Required work
Count the lines below that contain the word "DEPTH", and report only that number.

Dataset excerpts
/---

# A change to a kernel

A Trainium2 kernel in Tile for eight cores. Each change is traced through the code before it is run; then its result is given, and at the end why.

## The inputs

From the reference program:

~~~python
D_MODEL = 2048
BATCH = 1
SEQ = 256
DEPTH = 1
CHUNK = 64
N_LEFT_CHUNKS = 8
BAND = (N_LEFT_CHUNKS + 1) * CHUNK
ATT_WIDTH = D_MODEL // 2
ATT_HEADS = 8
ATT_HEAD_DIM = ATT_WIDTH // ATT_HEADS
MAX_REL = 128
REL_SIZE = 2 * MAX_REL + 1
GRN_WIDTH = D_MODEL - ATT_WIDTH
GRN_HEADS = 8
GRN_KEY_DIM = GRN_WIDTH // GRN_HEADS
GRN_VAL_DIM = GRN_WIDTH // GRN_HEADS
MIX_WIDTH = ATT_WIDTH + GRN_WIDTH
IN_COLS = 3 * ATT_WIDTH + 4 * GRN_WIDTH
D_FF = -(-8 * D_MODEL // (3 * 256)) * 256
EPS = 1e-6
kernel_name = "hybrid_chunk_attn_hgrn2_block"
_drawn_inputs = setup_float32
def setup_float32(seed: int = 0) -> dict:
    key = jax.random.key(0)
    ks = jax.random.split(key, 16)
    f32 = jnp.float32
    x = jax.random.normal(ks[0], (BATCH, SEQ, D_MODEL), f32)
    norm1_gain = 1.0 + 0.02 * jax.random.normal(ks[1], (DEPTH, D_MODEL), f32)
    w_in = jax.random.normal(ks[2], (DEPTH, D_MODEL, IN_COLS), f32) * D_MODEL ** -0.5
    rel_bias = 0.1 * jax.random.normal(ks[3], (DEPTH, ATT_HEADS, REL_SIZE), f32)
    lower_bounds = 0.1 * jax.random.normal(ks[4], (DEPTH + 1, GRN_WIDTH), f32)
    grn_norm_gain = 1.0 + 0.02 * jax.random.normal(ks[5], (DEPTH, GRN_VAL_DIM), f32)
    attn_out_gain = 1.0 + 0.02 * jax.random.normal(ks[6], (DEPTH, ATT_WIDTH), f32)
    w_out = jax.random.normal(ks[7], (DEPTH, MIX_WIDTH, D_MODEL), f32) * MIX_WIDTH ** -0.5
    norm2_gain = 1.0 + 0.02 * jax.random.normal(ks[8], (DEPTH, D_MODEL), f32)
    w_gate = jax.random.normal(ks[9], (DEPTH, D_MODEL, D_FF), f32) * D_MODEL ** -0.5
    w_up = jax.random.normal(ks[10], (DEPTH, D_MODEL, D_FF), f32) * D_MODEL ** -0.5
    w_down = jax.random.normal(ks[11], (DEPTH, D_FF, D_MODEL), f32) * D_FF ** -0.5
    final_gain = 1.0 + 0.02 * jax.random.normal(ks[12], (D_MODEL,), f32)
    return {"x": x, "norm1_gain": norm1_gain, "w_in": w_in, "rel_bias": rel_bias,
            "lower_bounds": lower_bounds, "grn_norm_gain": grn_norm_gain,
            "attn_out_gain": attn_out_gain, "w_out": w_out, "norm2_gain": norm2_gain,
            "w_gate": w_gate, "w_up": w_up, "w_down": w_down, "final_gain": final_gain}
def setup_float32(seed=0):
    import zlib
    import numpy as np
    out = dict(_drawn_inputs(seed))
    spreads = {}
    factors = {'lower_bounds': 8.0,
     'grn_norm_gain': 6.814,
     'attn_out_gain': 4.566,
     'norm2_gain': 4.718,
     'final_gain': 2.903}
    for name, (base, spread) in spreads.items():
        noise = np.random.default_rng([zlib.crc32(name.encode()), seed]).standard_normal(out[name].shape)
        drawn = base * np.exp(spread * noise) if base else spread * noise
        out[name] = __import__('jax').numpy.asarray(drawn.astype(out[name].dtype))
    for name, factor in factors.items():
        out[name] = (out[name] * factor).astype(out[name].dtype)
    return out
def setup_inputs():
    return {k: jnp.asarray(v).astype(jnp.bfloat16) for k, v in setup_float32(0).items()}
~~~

\---

Your response
12